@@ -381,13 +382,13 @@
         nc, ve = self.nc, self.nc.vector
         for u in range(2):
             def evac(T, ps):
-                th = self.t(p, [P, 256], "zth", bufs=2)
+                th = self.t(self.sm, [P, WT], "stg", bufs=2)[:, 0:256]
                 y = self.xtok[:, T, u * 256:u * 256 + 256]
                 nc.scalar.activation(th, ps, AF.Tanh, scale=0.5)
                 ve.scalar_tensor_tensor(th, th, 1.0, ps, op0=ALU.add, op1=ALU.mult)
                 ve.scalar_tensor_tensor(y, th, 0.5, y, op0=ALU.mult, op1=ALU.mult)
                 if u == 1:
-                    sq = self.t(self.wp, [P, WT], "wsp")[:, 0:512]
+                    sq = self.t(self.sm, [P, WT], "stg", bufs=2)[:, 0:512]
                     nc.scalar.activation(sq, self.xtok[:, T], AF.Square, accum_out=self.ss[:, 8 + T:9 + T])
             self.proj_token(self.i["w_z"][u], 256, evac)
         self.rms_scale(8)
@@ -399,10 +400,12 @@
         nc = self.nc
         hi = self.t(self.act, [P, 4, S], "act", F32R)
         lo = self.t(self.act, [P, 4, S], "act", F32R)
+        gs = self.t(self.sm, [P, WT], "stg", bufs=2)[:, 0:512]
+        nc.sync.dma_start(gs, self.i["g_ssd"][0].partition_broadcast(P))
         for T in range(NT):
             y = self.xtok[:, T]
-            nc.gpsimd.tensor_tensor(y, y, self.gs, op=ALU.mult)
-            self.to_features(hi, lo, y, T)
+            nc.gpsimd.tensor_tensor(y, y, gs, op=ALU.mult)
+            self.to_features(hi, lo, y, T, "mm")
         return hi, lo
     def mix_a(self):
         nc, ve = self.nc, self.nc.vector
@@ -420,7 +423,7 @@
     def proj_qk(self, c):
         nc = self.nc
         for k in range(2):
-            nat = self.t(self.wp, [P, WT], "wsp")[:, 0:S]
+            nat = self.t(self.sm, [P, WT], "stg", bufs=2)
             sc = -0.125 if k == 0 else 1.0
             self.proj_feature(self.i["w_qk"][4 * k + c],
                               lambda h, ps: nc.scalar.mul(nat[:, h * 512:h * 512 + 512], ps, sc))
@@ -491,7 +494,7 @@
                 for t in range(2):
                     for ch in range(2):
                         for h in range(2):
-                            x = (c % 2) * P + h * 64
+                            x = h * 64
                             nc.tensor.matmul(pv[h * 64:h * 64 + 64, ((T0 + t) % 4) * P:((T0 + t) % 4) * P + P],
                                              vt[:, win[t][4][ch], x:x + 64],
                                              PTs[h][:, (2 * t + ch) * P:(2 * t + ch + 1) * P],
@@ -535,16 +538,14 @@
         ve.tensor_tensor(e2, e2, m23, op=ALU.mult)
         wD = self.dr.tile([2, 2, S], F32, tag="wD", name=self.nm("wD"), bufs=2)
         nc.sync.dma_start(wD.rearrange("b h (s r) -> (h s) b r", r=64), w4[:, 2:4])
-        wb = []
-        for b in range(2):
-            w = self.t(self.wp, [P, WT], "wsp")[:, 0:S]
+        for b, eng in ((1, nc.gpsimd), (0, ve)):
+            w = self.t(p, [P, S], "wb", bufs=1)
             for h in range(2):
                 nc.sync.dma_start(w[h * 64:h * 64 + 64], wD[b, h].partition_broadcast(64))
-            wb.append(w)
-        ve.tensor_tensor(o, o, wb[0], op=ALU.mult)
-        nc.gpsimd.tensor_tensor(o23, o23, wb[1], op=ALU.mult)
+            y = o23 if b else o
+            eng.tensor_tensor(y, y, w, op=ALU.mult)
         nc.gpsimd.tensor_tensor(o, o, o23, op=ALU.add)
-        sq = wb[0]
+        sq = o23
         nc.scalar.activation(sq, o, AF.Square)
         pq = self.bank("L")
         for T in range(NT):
***
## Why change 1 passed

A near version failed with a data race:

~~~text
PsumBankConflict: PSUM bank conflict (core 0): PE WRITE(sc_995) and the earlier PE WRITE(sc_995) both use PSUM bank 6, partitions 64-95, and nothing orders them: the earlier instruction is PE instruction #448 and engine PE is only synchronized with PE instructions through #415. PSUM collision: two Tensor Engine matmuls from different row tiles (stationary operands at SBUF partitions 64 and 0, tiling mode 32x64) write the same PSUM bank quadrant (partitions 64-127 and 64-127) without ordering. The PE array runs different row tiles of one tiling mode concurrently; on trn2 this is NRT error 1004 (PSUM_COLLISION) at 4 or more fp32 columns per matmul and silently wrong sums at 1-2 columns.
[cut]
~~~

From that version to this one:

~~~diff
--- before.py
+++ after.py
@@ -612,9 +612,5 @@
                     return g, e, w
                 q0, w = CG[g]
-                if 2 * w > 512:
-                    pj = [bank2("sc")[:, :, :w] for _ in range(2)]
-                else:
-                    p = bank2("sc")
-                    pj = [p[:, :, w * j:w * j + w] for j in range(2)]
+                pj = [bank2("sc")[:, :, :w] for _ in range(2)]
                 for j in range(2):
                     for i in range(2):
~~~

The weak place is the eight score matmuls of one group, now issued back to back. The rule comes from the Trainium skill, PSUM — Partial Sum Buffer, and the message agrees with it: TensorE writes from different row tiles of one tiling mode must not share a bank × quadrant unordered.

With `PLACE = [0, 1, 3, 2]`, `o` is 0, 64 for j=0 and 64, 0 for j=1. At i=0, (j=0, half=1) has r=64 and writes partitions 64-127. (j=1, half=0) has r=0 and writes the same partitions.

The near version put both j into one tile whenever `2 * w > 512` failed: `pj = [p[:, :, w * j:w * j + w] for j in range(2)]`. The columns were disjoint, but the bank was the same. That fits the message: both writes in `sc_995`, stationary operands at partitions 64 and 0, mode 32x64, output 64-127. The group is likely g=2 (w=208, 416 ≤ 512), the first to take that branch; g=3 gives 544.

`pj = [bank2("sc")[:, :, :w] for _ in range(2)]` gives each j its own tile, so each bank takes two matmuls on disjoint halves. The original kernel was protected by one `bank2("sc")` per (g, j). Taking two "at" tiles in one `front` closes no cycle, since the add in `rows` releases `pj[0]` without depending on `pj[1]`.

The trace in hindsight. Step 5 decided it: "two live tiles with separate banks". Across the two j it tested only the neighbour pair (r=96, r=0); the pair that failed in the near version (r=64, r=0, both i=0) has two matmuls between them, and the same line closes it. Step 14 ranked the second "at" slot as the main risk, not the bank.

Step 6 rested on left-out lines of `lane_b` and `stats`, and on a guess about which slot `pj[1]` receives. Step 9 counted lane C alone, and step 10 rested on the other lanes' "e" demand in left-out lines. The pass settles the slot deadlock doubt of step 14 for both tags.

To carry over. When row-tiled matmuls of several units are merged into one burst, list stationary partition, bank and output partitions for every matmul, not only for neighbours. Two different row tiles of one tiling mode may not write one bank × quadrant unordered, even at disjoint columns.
***
= Required action =
Return exactly, and only, the lines above starting at the line that contains "-381,13 +382,13 @@" and ending at the line that contains "2) * P + h * 64".

= Task result =
@@ -381,13 +382,13 @@
         nc, ve = self.nc, self.nc.vector
         for u in range(2):
             def evac(T, ps):
-                th = self.t(p, [P, 256], "zth", bufs=2)
+                th = self.t(self.sm, [P, WT], "stg", bufs=2)[:, 0:256]
                 y = self.xtok[:, T, u * 256:u * 256 + 256]
                 nc.scalar.activation(th, ps, AF.Tanh, scale=0.5)
                 ve.scalar_tensor_tensor(th, th, 1.0, ps, op0=ALU.add, op1=ALU.mult)
                 ve.scalar_tensor_tensor(y, th, 0.5, y, op0=ALU.mult, op1=ALU.mult)
                 if u == 1:
-                    sq = self.t(self.wp, [P, WT], "wsp")[:, 0:512]
+                    sq = self.t(self.sm, [P, WT], "stg", bufs=2)[:, 0:512]
                     nc.scalar.activation(sq, self.xtok[:, T], AF.Square, accum_out=self.ss[:, 8 + T:9 + T])
             self.proj_token(self.i["w_z"][u], 256, evac)
         self.rms_scale(8)
@@ -399,10 +400,12 @@
         nc = self.nc
         hi = self.t(self.act, [P, 4, S], "act", F32R)
         lo = self.t(self.act, [P, 4, S], "act", F32R)
+        gs = self.t(self.sm, [P, WT], "stg", bufs=2)[:, 0:512]
+        nc.sync.dma_start(gs, self.i["g_ssd"][0].partition_broadcast(P))
         for T in range(NT):
             y = self.xtok[:, T]
-            nc.gpsimd.tensor_tensor(y, y, self.gs, op=ALU.mult)
-            self.to_features(hi, lo, y, T)
+            nc.gpsimd.tensor_tensor(y, y, gs, op=ALU.mult)
+            self.to_features(hi, lo, y, T, "mm")
         return hi, lo
     def mix_a(self):
         nc, ve = self.nc, self.nc.vector
@@ -420,7 +423,7 @@
     def proj_qk(self, c):
         nc = self.nc
         for k in range(2):
-            nat = self.t(self.wp, [P, WT], "wsp")[:, 0:S]
+            nat = self.t(self.sm, [P, WT], "stg", bufs=2)
             sc = -0.125 if k == 0 else 1.0
             self.proj_feature(self.i["w_qk"][4 * k + c],
                               lambda h, ps: nc.scalar.mul(nat[:, h * 512:h * 512 + 512], ps, sc))
@@ -491,7 +494,7 @@
                 for t in range(2):
                     for ch in range(2):
                         for h in range(2):
-                            x = (c % 2) * P + h * 64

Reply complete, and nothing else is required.